### Task prompt
Report each line below that carries the word "between".

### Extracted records
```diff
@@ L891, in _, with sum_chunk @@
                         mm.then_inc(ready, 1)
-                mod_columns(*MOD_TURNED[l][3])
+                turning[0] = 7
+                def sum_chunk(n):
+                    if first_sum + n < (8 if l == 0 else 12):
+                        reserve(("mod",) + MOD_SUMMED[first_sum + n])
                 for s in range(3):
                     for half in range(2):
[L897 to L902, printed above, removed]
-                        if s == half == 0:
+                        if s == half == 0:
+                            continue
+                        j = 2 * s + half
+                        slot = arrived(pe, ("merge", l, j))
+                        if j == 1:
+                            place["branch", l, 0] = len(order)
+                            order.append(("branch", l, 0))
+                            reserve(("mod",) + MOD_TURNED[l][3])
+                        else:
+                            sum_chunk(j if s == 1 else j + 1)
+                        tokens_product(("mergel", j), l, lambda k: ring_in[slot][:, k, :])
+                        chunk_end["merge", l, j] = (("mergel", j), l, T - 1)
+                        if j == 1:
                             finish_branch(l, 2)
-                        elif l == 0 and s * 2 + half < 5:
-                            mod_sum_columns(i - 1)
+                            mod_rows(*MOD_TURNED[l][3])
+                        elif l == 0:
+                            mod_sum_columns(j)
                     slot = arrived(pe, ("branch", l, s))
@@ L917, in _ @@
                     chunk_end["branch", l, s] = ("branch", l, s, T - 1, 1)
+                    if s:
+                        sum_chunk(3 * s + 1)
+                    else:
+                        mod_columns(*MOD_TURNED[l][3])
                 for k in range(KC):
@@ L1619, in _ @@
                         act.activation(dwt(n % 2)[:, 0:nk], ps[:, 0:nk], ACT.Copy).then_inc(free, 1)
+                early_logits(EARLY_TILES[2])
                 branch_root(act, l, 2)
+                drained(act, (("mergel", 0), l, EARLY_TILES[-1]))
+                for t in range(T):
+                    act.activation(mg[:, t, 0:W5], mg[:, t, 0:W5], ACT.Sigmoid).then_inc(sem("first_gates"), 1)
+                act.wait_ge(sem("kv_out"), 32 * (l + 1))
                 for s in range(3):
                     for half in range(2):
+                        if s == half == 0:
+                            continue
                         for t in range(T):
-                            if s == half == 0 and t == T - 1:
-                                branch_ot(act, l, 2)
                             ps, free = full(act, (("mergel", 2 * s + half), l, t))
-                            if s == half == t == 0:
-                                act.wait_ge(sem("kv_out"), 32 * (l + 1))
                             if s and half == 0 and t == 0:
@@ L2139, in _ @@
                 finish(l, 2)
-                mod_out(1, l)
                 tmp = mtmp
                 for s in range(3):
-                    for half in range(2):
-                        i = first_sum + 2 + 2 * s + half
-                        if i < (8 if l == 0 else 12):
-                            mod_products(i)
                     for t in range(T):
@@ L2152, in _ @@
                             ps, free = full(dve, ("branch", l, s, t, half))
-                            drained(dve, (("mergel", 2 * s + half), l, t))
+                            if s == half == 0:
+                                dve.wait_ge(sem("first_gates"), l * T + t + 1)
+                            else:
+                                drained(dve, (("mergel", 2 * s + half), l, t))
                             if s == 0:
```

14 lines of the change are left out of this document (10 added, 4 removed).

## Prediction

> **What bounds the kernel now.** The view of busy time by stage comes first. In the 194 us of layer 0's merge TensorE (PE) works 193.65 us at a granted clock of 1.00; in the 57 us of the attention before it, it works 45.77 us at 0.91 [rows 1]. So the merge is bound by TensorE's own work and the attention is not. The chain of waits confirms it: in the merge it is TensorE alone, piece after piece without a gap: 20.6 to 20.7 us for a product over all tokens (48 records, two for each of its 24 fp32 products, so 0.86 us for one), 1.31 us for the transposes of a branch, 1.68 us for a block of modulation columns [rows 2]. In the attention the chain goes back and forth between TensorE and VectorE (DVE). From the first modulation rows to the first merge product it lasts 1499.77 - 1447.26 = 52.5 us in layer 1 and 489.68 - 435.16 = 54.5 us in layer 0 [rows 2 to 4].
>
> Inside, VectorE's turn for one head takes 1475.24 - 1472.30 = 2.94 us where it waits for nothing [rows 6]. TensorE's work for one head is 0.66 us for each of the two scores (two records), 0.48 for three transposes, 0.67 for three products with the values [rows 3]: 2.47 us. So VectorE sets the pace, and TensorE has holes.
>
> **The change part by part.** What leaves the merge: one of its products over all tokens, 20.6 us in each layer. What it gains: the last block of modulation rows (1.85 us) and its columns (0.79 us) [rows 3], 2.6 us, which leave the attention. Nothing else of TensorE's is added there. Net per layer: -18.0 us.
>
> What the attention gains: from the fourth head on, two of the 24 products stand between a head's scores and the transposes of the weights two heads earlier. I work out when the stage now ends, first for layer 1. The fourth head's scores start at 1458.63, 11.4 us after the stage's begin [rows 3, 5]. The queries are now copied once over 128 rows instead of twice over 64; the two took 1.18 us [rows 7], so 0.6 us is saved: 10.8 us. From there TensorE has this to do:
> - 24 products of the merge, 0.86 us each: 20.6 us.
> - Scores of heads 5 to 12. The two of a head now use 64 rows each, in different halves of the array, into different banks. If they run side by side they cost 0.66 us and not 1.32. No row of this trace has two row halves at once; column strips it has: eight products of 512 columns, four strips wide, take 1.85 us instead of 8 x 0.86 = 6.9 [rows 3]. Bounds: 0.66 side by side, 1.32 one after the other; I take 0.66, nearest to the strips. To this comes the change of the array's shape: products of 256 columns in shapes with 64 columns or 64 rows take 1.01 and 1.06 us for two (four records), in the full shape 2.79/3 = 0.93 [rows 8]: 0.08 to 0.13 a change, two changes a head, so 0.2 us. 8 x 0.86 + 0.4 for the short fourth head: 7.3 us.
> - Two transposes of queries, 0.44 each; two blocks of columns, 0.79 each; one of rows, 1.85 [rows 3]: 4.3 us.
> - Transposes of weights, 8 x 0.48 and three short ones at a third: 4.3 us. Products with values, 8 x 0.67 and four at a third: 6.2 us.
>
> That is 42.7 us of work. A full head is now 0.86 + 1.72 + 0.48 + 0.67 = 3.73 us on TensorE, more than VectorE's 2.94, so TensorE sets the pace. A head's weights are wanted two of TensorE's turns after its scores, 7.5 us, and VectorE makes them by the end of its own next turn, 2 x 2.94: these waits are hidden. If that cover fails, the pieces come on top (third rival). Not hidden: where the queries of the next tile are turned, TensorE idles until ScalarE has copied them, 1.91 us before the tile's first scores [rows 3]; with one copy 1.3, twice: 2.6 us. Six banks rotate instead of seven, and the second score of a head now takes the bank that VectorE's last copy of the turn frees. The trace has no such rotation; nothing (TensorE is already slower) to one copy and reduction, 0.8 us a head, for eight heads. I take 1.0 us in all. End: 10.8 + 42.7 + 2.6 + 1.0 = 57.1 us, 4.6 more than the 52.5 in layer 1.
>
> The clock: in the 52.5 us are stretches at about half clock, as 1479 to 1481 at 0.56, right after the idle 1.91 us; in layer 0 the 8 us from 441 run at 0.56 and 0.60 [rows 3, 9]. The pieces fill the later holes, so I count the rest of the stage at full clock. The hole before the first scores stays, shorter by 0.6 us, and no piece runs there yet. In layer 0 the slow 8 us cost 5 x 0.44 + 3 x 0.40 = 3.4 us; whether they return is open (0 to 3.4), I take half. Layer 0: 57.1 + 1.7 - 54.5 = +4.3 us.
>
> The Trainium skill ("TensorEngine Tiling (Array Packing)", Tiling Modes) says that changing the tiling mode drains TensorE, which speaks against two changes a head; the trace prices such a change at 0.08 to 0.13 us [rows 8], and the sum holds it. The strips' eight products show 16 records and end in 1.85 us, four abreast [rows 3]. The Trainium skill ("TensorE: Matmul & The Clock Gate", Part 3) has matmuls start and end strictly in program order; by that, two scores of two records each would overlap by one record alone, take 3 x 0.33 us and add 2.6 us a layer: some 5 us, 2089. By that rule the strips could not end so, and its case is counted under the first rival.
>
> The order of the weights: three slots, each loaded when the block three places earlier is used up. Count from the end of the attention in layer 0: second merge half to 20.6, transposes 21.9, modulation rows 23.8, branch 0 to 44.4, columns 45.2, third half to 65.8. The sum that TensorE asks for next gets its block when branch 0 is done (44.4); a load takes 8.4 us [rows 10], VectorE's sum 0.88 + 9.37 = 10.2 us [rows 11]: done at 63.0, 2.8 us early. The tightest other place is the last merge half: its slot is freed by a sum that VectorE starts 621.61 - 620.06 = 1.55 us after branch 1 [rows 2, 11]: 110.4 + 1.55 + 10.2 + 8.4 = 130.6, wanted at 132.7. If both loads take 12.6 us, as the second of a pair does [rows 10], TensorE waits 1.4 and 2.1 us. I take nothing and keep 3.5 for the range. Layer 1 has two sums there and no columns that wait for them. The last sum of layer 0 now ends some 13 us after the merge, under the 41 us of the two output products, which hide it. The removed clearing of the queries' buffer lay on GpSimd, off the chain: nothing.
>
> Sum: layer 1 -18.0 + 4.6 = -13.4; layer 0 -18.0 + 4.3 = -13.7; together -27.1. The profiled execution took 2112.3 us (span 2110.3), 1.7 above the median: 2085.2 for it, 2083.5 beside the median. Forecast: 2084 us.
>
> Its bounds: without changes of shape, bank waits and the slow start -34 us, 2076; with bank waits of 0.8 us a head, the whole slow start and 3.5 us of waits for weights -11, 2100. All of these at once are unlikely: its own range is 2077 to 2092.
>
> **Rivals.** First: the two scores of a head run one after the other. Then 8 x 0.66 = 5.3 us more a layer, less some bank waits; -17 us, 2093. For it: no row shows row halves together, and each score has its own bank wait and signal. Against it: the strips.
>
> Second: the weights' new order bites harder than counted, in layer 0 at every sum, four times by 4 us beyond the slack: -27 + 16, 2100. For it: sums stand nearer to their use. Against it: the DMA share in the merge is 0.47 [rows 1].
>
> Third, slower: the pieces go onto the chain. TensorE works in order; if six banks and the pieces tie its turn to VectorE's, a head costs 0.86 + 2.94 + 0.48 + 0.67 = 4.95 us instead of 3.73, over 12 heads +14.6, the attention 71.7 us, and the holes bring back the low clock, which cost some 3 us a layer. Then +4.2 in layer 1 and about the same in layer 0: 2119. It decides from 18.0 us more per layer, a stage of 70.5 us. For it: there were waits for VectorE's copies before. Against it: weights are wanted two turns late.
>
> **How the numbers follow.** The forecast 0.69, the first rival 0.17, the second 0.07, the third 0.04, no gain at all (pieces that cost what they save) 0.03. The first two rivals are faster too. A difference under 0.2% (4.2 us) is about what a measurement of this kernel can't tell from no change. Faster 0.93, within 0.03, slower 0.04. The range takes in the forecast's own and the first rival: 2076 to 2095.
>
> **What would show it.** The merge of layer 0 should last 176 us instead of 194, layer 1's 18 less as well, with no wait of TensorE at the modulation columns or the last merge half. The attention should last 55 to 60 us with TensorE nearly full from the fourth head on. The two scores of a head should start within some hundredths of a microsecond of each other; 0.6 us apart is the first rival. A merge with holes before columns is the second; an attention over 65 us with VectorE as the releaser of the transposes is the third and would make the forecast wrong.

### Task answer
> **What bounds the kernel now.** The view of busy time by stage comes first. In the 194 us of layer 0's merge TensorE (PE) works 193.65 us at a granted clock of 1.00; in the 57 us of the attention before it, it works 45.77 us at 0.91 [rows 1]. So the merge is bound by TensorE's own work and the attention is not. The chain of waits confirms it: in the merge it is TensorE alone, piece after piece without a gap: 20.6 to 20.7 us for a product over all tokens (48 records, two for each of its 24 fp32 products, so 0.86 us for one), 1.31 us for the transposes of a branch, 1.68 us for a block of modulation columns [rows 2]. In the attention the chain goes back and forth between TensorE and VectorE (DVE). From the first modulation rows to the first merge product it lasts 1499.77 - 1447.26 = 52.5 us in layer 1 and 489.68 - 435.16 = 54.5 us in layer 0 [rows 2 to 4].
> What the attention gains: from the fourth head on, two of the 24 products stand between a head's scores and the transposes of the weights two heads earlier. I work out when the stage now ends, first for layer 1. The fourth head's scores start at 1458.63, 11.4 us after the stage's begin [rows 3, 5]. The queries are now copied once over 128 rows instead of twice over 64; the two took 1.18 us [rows 7], so 0.6 us is saved: 10.8 us. From there TensorE has this to do:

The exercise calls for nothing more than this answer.